LISTED RECORDS:
◇ ◇ ◇ ◇
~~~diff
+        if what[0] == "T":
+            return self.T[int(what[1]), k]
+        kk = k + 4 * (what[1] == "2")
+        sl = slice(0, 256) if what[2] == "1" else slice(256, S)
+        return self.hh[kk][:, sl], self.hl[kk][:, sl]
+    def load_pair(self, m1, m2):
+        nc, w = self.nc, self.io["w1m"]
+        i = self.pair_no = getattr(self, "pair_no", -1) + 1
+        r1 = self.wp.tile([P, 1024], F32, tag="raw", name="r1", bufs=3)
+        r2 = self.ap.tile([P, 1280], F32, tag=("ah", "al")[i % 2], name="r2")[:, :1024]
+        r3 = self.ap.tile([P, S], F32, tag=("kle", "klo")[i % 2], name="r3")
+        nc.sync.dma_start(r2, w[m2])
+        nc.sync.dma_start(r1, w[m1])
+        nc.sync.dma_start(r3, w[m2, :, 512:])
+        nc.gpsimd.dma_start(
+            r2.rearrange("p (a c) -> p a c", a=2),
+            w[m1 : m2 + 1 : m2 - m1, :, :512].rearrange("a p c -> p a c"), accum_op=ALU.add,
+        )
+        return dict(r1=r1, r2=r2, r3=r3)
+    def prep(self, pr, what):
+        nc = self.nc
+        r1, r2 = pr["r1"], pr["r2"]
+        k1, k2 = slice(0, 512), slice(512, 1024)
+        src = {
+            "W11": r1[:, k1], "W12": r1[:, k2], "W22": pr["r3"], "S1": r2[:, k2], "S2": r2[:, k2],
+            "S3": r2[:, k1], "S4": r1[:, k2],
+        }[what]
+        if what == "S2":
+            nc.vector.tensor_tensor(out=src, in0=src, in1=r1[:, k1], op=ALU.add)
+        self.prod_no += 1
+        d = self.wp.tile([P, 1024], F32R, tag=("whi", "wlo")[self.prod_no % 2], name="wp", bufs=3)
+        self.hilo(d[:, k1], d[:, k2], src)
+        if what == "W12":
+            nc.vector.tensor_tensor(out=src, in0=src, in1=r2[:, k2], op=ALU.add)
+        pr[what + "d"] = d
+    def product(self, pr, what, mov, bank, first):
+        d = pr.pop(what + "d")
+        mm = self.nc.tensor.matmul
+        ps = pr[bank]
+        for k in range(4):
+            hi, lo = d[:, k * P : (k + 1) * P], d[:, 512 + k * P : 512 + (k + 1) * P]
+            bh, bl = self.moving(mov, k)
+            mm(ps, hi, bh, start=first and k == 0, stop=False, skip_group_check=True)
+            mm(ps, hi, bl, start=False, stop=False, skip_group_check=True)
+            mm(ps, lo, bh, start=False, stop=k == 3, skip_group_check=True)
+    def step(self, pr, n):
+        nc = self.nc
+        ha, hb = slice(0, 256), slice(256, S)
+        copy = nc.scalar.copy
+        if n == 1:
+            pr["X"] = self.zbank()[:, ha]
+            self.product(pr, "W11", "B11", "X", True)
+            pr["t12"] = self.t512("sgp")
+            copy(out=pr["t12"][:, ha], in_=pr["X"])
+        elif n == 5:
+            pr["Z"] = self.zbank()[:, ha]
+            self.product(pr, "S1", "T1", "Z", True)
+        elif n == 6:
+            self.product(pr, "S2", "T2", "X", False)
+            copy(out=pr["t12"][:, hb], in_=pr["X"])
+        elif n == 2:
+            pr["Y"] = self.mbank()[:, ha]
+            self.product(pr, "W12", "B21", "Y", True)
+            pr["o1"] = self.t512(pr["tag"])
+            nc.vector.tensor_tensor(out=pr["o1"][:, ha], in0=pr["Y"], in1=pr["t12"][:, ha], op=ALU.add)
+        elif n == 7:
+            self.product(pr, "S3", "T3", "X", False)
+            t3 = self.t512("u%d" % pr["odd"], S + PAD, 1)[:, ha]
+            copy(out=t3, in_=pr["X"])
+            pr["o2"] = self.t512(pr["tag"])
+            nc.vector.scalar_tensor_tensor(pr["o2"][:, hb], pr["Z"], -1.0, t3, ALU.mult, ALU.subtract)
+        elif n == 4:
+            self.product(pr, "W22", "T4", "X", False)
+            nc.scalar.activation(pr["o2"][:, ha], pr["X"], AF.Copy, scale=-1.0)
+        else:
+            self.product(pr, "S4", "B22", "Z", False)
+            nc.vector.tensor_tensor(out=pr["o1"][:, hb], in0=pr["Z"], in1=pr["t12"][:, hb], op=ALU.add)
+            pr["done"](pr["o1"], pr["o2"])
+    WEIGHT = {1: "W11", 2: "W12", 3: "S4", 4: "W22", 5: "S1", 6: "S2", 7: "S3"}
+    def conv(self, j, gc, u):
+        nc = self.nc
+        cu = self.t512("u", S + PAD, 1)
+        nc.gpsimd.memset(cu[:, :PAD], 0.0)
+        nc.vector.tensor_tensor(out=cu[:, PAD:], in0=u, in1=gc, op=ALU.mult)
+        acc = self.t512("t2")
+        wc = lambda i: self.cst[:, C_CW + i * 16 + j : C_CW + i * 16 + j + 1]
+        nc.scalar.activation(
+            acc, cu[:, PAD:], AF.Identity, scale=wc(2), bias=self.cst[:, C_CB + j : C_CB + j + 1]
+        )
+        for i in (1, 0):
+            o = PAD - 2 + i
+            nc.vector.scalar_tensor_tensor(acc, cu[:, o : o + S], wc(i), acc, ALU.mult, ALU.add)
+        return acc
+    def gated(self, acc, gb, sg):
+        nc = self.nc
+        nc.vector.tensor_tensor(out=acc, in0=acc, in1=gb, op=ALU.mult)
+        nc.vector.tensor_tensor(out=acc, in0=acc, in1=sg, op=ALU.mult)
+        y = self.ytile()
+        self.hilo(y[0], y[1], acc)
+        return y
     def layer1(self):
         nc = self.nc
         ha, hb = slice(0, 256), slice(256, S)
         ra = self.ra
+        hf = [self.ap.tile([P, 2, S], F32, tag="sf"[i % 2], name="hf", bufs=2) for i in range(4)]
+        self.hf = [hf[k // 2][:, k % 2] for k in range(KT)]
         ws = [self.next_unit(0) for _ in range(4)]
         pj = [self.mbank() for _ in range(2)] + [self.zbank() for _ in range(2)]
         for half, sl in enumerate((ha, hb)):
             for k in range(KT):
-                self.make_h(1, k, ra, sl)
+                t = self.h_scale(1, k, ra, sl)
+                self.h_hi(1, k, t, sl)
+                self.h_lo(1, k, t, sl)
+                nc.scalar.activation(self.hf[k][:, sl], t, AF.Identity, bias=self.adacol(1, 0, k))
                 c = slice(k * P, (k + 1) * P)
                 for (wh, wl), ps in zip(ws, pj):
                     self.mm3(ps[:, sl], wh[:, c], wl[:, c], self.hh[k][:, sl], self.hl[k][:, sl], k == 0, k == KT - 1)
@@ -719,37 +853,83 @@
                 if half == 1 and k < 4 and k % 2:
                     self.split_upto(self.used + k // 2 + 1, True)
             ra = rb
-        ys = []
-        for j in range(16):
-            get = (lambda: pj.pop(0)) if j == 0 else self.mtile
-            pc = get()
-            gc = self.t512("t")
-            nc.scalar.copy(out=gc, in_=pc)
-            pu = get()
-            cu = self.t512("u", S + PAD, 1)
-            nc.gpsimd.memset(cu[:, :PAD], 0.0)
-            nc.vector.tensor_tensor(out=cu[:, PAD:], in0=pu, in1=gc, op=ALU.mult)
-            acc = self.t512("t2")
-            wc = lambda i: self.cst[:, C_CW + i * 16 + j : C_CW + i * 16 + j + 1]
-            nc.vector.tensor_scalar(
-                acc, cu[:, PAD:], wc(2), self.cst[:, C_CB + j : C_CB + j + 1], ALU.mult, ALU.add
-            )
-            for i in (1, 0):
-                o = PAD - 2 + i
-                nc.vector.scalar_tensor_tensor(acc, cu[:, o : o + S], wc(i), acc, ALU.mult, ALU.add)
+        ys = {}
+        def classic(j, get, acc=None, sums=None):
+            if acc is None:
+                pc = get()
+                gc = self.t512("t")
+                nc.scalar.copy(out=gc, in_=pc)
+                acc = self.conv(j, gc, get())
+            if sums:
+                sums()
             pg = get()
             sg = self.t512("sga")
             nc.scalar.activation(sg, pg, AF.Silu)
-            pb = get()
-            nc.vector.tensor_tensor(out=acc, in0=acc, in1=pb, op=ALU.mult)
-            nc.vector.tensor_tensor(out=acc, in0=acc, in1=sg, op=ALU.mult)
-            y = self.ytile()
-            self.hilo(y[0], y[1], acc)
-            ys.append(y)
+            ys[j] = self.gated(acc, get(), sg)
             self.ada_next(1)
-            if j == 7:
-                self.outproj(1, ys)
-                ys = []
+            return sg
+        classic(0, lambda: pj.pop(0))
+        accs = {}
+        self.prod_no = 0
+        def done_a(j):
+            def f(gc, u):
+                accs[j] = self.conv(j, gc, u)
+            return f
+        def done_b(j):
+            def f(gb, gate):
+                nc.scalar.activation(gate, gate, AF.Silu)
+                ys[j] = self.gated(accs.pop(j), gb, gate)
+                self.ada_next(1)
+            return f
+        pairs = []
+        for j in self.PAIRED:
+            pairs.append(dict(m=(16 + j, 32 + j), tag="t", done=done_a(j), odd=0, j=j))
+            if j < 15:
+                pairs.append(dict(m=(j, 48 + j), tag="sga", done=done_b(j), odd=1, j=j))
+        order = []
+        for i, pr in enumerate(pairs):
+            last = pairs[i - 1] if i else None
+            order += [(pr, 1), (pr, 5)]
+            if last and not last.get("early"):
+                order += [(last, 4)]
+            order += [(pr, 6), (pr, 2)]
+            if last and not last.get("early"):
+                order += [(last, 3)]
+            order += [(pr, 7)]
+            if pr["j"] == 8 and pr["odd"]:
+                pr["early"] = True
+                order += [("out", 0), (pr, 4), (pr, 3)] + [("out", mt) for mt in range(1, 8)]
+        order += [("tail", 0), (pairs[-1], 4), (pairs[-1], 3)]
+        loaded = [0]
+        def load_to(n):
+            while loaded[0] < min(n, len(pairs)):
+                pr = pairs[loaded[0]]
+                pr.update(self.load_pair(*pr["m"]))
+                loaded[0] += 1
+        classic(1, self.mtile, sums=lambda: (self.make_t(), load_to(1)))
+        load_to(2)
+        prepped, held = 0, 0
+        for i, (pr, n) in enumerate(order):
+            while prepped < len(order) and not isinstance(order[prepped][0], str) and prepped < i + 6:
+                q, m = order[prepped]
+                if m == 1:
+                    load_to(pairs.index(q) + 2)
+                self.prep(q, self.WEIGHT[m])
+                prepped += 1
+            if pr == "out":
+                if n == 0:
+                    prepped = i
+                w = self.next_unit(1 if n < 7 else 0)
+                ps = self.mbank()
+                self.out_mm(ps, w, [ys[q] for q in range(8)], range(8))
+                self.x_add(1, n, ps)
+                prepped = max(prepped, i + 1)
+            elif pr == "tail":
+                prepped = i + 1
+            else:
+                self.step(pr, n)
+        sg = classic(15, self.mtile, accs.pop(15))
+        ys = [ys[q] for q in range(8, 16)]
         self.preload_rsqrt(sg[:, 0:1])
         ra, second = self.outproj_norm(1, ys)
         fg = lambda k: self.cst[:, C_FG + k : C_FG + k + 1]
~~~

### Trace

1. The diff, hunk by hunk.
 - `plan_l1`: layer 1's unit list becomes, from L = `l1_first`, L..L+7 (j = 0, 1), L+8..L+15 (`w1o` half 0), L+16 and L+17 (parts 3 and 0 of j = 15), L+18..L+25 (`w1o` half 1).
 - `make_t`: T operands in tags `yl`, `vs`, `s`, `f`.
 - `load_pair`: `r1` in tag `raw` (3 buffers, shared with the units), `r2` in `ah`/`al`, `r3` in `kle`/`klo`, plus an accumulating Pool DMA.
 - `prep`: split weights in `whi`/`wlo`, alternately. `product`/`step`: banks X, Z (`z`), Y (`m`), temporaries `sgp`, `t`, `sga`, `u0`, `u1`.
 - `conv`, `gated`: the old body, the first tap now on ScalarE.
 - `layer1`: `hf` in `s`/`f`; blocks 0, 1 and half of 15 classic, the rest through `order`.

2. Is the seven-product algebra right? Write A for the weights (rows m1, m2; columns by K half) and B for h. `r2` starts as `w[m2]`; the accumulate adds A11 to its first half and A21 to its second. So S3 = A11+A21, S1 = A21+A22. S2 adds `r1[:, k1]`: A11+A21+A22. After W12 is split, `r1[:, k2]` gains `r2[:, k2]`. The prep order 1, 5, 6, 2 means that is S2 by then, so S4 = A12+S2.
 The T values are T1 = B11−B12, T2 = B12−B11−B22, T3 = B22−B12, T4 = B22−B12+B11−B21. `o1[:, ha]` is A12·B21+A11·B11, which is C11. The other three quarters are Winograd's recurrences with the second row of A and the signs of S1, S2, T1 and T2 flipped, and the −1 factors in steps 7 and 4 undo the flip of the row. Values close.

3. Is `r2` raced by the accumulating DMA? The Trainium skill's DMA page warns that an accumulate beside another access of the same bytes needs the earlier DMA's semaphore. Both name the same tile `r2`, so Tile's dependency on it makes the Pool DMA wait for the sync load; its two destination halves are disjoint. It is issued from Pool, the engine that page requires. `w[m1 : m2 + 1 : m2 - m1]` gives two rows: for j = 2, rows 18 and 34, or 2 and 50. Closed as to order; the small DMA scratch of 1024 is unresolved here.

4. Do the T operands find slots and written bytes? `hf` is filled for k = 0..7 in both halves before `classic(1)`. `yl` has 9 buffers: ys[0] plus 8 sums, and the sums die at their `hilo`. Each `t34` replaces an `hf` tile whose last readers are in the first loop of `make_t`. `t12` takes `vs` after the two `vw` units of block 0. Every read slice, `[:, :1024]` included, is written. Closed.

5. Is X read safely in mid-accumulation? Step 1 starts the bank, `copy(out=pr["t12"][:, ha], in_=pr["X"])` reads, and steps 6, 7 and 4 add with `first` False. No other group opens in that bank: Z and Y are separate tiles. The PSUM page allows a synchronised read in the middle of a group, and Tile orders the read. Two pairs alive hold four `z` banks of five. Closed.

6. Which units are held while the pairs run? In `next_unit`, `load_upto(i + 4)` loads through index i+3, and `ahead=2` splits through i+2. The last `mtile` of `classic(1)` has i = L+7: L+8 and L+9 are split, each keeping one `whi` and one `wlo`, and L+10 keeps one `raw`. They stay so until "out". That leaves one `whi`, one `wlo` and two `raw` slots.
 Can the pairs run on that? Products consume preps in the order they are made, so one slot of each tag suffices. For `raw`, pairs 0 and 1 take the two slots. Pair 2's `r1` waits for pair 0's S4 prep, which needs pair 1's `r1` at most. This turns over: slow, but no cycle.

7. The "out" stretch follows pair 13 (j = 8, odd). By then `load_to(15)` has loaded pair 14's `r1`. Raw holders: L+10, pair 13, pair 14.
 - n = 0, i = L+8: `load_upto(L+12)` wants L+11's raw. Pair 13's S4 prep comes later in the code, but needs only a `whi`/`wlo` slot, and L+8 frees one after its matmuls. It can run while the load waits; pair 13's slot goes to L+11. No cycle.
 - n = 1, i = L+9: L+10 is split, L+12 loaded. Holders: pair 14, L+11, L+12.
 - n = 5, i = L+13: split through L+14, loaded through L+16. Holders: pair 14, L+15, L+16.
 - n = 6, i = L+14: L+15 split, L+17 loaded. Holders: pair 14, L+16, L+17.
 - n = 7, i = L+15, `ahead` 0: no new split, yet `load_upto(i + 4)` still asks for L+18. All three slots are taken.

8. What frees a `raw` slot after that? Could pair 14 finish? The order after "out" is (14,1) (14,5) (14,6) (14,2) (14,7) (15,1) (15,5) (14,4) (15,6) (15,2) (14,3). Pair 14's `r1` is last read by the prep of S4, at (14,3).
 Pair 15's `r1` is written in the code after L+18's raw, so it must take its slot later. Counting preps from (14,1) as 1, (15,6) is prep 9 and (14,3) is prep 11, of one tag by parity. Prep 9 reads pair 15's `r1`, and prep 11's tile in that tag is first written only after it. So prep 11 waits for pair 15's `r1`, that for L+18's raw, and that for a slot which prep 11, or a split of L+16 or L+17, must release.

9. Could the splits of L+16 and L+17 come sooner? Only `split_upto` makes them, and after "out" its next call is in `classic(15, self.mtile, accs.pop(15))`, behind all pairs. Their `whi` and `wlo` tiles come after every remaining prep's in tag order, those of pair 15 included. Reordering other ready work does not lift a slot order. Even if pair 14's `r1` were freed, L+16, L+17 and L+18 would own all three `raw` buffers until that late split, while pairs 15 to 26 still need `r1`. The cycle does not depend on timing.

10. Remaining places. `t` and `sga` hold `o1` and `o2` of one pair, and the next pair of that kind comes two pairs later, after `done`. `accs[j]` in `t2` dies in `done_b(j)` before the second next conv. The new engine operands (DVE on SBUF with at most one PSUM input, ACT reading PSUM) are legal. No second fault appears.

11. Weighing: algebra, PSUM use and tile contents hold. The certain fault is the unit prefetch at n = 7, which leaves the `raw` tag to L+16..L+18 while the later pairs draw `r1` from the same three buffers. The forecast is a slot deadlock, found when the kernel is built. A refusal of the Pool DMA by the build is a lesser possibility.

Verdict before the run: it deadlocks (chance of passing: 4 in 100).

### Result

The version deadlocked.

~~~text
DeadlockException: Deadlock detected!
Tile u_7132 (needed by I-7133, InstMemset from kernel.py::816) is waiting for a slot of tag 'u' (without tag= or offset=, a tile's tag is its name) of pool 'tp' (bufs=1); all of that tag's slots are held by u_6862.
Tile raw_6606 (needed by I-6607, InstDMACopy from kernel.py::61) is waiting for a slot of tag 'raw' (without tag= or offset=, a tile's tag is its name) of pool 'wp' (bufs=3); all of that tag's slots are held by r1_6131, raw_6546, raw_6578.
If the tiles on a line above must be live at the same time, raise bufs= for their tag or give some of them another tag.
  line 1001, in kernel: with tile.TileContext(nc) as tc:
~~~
◇ ◇ ◇ ◇
Find the lines that mention "through" in the entries and show them.

 - `layer1`: `hf` in `s`/`f`; blocks 0, 1 and half of 15 classic, the rest through `order`.
6. Which units are held while the pairs run? In `next_unit`, `load_upto(i + 4)` loads through index i+3, and `ahead=2` splits through i+2. The last `mtile` of `classic(1)` has i = L+7: L+8 and L+9 are split, each keeping one `whi` and one `wlo`, and L+10 keeps one `raw`. They stay so until "out". That leaves one `whi`, one `wlo` and two `raw` slots.
 - n = 5, i = L+13: split through L+14, loaded through L+16. Holders: pair 14, L+15, L+16.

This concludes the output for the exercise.